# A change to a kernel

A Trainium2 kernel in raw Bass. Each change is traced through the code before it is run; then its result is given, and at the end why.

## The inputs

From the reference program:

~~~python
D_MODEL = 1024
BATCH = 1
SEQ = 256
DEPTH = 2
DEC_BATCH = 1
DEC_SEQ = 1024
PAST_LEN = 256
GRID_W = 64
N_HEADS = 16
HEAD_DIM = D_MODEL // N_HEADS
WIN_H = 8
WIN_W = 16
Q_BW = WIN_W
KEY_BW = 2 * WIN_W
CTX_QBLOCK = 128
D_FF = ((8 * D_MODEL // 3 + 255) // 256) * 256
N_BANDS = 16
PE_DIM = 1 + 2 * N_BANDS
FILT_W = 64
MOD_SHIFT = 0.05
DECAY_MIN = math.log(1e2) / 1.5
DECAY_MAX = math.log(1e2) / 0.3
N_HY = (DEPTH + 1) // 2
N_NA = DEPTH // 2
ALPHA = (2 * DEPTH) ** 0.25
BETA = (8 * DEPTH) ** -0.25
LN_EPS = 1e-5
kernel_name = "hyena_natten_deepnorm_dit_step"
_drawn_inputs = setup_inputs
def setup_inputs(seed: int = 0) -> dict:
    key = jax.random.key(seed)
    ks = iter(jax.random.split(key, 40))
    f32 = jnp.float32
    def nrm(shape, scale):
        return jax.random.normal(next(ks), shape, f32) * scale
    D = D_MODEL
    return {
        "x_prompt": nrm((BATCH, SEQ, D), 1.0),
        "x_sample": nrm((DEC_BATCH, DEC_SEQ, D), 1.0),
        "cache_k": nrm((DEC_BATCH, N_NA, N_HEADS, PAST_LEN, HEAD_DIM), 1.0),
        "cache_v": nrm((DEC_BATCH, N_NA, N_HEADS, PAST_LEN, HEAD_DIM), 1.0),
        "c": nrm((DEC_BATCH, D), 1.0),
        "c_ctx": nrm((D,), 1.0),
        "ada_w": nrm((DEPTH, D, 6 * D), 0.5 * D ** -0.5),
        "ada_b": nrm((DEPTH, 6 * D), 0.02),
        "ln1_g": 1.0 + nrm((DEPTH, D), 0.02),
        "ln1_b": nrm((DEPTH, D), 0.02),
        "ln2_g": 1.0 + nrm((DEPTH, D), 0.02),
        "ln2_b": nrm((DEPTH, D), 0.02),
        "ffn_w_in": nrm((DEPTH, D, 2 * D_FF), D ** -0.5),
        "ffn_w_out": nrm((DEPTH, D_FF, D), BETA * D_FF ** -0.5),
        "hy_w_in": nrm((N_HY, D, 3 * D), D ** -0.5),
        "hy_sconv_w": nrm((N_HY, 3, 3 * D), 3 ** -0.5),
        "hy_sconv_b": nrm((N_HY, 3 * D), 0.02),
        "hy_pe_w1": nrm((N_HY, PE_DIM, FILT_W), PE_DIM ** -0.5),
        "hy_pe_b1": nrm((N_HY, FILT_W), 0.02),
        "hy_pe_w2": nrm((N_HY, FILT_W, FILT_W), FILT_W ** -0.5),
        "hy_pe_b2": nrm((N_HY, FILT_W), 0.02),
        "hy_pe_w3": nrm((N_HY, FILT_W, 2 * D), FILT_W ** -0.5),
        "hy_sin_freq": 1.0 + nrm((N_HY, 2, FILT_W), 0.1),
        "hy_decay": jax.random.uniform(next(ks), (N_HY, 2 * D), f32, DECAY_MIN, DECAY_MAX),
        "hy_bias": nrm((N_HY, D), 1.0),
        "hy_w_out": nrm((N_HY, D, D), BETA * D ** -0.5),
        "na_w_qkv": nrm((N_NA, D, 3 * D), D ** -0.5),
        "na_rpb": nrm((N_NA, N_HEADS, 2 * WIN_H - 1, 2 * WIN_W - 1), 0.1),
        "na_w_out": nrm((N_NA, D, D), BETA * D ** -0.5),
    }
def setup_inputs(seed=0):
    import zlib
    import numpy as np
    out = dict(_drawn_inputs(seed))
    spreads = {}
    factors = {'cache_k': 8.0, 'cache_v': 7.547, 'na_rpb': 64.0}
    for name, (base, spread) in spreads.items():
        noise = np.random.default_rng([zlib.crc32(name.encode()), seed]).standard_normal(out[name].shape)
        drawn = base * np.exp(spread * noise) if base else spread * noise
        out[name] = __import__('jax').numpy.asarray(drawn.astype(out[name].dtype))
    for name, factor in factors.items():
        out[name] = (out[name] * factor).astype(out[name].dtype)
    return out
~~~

**********

Where a line above includes "random", copy that line.

§ Answer for this exercise
    key = jax.random.key(seed)
    ks = iter(jax.random.split(key, 40))
        return jax.random.normal(next(ks), shape, f32) * scale
        "hy_decay": jax.random.uniform(next(ks), (N_HY, 2 * D), f32, DECAY_MIN, DECAY_MAX),
        noise = np.random.default_rng([zlib.crc32(name.encode()), seed]).standard_normal(out[name].shape)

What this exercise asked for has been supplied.